■ **INFORMATION**
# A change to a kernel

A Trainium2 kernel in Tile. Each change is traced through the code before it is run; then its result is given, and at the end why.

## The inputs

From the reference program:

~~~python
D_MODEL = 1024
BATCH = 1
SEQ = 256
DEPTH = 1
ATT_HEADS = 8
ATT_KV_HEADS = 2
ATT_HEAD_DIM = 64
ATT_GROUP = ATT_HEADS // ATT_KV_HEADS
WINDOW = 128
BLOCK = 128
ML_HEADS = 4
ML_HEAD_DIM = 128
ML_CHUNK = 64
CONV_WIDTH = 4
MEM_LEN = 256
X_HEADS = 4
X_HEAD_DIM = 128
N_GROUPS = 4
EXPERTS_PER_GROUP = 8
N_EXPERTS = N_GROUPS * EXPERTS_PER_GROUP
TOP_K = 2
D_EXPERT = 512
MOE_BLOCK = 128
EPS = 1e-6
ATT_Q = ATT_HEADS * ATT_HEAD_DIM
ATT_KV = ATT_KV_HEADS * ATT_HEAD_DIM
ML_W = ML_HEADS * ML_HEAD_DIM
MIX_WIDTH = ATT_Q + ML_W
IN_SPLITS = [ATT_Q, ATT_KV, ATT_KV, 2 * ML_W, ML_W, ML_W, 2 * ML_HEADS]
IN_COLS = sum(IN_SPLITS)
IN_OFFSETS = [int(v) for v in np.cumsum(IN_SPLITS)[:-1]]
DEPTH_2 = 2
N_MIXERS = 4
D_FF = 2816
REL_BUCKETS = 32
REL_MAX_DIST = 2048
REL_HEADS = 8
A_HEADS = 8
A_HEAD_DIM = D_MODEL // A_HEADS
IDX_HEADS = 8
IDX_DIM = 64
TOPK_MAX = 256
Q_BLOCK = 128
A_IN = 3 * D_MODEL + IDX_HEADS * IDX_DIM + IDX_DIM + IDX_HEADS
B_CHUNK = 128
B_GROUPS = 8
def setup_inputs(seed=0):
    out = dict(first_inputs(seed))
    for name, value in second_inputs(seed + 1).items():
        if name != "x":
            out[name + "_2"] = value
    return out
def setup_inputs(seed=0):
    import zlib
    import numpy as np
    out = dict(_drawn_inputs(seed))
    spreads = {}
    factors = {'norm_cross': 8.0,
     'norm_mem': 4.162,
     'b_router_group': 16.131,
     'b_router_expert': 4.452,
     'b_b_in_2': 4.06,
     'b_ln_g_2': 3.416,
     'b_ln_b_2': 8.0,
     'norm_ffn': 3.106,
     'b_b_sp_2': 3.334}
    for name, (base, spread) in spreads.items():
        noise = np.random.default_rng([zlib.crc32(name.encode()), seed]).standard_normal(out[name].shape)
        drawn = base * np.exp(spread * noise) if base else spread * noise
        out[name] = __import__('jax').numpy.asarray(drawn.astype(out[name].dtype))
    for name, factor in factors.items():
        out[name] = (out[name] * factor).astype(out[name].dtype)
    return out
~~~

■ **PROBLEM DETAILS**
All that belongs in the answer is an exact copy of the lines from the start of the records above through the line with "IN_COLS = sum(IN_SPLITS)".

■ **TASK RESULT**
# A change to a kernel

A Trainium2 kernel in Tile. Each change is traced through the code before it is run; then its result is given, and at the end why.

## The inputs

From the reference program:

~~~python
D_MODEL = 1024
BATCH = 1
SEQ = 256
DEPTH = 1
ATT_HEADS = 8
ATT_KV_HEADS = 2
ATT_HEAD_DIM = 64
ATT_GROUP = ATT_HEADS // ATT_KV_HEADS
WINDOW = 128
BLOCK = 128
ML_HEADS = 4
ML_HEAD_DIM = 128
ML_CHUNK = 64
CONV_WIDTH = 4
MEM_LEN = 256
X_HEADS = 4
X_HEAD_DIM = 128
N_GROUPS = 4
EXPERTS_PER_GROUP = 8
N_EXPERTS = N_GROUPS * EXPERTS_PER_GROUP
TOP_K = 2
D_EXPERT = 512
MOE_BLOCK = 128
EPS = 1e-6
ATT_Q = ATT_HEADS * ATT_HEAD_DIM
ATT_KV = ATT_KV_HEADS * ATT_HEAD_DIM
ML_W = ML_HEADS * ML_HEAD_DIM
MIX_WIDTH = ATT_Q + ML_W
IN_SPLITS = [ATT_Q, ATT_KV, ATT_KV, 2 * ML_W, ML_W, ML_W, 2 * ML_HEADS]
IN_COLS = sum(IN_SPLITS)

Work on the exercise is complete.